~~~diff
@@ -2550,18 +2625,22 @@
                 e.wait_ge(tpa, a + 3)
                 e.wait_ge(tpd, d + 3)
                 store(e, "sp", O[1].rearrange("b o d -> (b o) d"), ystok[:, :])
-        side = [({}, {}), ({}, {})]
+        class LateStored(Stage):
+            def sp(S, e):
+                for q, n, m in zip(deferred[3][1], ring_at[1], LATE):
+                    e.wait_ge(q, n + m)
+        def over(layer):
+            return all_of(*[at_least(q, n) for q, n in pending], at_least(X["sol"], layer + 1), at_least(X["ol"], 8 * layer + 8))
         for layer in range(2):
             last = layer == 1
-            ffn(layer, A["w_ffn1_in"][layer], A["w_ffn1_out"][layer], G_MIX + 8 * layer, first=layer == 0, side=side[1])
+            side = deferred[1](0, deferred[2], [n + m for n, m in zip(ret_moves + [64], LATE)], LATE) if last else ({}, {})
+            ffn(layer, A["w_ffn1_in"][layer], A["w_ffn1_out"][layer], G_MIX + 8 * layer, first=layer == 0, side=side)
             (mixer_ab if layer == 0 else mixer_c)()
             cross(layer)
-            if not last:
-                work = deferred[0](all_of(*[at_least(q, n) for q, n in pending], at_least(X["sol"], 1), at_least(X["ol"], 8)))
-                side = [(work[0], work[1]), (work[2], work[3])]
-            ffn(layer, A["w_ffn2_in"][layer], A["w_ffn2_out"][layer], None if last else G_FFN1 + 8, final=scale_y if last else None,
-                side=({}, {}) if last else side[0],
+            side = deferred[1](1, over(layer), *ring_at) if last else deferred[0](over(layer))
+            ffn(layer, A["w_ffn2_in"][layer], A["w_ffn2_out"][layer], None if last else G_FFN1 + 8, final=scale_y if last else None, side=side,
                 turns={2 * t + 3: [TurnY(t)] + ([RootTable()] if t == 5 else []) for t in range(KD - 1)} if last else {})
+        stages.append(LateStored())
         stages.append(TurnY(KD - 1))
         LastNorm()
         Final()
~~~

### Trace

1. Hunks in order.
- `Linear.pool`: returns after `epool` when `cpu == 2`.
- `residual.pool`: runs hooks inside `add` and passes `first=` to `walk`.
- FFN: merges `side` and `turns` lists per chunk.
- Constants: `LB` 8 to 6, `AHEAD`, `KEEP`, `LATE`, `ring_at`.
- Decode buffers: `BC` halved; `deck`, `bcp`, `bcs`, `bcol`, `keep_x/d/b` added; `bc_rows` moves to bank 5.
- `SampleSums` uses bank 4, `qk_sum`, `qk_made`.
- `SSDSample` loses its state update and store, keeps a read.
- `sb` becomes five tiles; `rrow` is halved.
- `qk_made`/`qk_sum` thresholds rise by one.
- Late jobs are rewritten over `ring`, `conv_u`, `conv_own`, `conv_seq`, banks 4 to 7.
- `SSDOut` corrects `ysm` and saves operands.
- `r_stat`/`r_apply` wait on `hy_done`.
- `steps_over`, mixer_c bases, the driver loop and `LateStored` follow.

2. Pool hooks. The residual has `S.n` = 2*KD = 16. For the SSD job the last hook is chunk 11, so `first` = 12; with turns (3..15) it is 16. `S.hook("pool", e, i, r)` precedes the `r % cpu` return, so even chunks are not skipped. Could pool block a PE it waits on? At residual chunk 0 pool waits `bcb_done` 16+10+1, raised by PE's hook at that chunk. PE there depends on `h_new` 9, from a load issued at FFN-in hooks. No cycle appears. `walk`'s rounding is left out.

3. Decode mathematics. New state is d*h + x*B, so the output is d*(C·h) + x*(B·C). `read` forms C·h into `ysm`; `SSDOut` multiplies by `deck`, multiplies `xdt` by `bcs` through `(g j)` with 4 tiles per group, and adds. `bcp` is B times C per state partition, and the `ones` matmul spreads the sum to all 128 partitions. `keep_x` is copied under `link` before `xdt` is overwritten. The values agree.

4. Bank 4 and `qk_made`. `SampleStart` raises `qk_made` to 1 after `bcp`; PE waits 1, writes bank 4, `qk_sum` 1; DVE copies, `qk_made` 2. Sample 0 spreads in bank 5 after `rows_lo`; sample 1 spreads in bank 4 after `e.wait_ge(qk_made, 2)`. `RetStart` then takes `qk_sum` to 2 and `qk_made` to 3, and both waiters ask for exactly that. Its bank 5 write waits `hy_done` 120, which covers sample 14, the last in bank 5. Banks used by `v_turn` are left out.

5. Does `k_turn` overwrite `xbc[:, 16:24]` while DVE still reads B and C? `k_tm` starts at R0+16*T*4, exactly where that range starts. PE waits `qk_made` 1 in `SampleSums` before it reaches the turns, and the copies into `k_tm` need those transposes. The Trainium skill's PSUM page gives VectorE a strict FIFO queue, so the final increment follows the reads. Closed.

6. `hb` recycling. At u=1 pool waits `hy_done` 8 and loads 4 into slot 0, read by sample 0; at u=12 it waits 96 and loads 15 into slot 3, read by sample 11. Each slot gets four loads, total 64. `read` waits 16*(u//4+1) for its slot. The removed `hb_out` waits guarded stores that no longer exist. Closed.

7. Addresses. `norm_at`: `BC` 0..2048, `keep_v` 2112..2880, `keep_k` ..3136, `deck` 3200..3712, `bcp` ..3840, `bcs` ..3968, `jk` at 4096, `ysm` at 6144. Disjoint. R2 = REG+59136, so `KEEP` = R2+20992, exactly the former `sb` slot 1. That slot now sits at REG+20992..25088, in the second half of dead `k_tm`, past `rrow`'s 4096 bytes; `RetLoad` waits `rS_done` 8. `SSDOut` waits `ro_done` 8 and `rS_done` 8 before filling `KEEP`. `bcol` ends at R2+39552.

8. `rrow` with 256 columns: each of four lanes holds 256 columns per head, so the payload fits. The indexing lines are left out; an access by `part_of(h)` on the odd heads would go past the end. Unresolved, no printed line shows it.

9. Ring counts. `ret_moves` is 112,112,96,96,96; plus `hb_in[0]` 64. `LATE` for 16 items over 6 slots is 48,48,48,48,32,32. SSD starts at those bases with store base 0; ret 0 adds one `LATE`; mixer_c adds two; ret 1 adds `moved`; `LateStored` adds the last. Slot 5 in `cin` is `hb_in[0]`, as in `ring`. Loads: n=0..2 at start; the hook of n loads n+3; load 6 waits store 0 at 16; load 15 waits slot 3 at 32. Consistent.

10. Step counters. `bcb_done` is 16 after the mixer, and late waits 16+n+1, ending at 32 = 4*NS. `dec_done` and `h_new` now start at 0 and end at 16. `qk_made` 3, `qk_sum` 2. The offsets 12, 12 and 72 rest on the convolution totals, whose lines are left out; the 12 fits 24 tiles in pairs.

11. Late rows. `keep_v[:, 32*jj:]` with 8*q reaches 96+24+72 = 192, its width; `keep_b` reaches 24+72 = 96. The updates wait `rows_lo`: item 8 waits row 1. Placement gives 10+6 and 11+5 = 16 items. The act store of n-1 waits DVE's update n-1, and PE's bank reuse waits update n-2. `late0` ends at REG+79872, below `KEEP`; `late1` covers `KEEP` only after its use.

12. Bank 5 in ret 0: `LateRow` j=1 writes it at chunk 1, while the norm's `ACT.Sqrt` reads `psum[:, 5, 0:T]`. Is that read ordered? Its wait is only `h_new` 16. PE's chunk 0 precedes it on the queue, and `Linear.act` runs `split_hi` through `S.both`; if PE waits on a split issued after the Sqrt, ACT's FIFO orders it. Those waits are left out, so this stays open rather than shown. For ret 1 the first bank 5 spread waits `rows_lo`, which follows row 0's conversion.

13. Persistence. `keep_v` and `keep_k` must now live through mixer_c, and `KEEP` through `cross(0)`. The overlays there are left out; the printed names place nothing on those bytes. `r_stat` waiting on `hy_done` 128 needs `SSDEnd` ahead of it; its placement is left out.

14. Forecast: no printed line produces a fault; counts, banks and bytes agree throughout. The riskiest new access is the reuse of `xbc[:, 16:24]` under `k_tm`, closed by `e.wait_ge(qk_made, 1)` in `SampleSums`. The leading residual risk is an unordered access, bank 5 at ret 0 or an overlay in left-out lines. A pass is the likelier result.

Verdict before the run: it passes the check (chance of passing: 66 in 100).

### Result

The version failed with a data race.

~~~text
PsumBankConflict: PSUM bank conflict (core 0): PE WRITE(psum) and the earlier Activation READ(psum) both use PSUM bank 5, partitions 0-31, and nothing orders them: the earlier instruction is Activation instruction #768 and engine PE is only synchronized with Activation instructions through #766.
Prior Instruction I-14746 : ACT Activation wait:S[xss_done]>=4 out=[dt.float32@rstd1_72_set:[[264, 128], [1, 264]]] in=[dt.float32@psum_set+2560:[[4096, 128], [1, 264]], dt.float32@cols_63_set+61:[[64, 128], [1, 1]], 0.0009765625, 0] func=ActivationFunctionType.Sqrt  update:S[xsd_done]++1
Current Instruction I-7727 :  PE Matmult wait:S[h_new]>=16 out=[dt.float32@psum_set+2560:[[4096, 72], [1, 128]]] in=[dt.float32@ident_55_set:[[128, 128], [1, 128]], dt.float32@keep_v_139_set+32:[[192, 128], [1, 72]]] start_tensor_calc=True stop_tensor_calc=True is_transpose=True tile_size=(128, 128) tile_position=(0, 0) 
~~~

• • • • •

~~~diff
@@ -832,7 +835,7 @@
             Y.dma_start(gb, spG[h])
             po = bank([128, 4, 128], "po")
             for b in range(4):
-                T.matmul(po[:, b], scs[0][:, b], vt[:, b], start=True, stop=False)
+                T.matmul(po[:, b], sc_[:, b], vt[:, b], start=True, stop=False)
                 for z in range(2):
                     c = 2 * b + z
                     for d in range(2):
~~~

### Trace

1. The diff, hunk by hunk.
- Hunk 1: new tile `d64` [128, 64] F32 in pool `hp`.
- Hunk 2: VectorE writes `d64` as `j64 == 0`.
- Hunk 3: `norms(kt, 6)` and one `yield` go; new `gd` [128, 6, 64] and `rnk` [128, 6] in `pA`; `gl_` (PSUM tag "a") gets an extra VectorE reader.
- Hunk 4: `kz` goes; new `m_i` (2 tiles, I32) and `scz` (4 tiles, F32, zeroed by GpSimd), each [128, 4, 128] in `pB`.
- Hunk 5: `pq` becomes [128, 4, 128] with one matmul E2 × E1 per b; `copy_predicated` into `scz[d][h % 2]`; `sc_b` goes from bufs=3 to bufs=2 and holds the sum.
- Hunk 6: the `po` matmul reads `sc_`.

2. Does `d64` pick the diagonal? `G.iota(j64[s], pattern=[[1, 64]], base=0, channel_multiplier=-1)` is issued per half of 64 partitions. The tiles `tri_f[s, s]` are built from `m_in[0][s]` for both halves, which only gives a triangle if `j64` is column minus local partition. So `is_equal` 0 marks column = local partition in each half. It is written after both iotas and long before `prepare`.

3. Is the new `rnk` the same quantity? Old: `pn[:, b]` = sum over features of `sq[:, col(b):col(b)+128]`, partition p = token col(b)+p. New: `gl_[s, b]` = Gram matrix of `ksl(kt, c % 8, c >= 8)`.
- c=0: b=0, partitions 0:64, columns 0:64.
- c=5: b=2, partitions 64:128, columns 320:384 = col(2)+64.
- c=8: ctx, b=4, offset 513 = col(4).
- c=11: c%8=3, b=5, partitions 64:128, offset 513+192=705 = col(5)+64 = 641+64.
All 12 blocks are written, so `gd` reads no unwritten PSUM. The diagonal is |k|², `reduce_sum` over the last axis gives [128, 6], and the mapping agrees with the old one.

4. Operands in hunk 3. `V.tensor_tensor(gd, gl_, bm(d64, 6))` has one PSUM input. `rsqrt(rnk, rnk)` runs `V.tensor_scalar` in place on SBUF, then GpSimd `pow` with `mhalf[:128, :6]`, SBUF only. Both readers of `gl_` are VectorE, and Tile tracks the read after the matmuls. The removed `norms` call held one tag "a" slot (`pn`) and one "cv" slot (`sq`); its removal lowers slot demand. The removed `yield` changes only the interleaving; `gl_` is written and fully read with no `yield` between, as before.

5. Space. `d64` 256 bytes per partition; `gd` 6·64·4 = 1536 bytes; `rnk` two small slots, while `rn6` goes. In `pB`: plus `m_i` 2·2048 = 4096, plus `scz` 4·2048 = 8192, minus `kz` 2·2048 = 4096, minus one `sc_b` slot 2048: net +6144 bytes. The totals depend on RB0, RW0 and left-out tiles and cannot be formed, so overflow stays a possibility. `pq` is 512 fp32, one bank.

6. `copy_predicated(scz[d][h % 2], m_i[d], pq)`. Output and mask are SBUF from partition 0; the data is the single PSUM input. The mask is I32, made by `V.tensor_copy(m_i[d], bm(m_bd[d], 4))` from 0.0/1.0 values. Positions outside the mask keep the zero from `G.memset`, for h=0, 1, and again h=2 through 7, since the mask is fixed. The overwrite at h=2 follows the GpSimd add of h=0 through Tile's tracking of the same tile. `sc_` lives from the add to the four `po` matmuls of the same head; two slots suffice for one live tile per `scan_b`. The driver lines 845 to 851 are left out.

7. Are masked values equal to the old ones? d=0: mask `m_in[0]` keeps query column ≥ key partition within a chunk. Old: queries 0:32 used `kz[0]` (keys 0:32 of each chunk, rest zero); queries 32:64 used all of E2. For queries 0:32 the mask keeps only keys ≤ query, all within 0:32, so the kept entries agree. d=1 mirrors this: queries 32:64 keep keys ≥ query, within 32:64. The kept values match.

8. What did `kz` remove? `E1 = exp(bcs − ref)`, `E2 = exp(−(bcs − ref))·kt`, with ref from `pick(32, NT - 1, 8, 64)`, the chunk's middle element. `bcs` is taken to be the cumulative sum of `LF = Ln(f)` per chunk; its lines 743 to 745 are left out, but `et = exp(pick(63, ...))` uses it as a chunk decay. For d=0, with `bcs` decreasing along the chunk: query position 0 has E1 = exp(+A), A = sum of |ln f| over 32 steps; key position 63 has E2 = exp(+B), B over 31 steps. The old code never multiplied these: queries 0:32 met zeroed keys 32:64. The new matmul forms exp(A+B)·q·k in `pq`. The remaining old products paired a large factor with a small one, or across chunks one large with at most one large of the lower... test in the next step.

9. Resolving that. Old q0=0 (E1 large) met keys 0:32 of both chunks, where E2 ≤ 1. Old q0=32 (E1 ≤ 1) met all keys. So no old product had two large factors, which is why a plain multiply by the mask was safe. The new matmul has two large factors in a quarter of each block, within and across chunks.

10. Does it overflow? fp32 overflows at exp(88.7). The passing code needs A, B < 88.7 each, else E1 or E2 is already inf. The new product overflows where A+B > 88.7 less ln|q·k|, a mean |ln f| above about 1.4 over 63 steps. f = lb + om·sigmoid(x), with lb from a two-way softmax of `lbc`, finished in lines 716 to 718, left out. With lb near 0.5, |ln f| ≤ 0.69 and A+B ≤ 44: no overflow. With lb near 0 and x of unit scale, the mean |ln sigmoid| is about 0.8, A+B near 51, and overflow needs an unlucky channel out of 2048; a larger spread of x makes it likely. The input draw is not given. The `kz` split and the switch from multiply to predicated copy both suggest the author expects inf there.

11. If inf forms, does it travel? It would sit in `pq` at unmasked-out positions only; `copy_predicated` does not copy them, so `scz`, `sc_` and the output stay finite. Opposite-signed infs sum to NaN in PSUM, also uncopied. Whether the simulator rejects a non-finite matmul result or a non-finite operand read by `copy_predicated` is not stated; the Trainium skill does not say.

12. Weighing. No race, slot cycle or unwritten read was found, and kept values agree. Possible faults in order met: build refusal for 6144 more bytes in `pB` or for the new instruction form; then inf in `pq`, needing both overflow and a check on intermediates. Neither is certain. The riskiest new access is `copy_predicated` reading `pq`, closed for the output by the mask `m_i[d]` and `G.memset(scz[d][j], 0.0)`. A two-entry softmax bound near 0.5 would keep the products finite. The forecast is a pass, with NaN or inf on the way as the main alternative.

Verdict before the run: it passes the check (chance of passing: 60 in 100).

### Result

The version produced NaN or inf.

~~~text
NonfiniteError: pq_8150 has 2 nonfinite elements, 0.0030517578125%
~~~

• • • • •

Task objective:
Set down, from the entries above, exactly the lines from the one with "- c=0: b=0, partitions 0:64, columns 0:64." up to and including the one with "All 12 blocks", and no other lines.

Answer for the task:
- c=0: b=0, partitions 0:64, columns 0:64.
- c=5: b=2, partitions 64:128, columns 320:384 = col(2)+64.
- c=8: ctx, b=4, offset 513 = col(4).
- c=11: c%8=3, b=5, partitions 64:128, offset 513+192=705 = col(5)+64 = 641+64.
All 12 blocks are written, so `gd` reads no unwritten PSUM. The diagonal is |k|², `reduce_sum` over the last axis gives [128, 6], and the mapping agrees with the old one.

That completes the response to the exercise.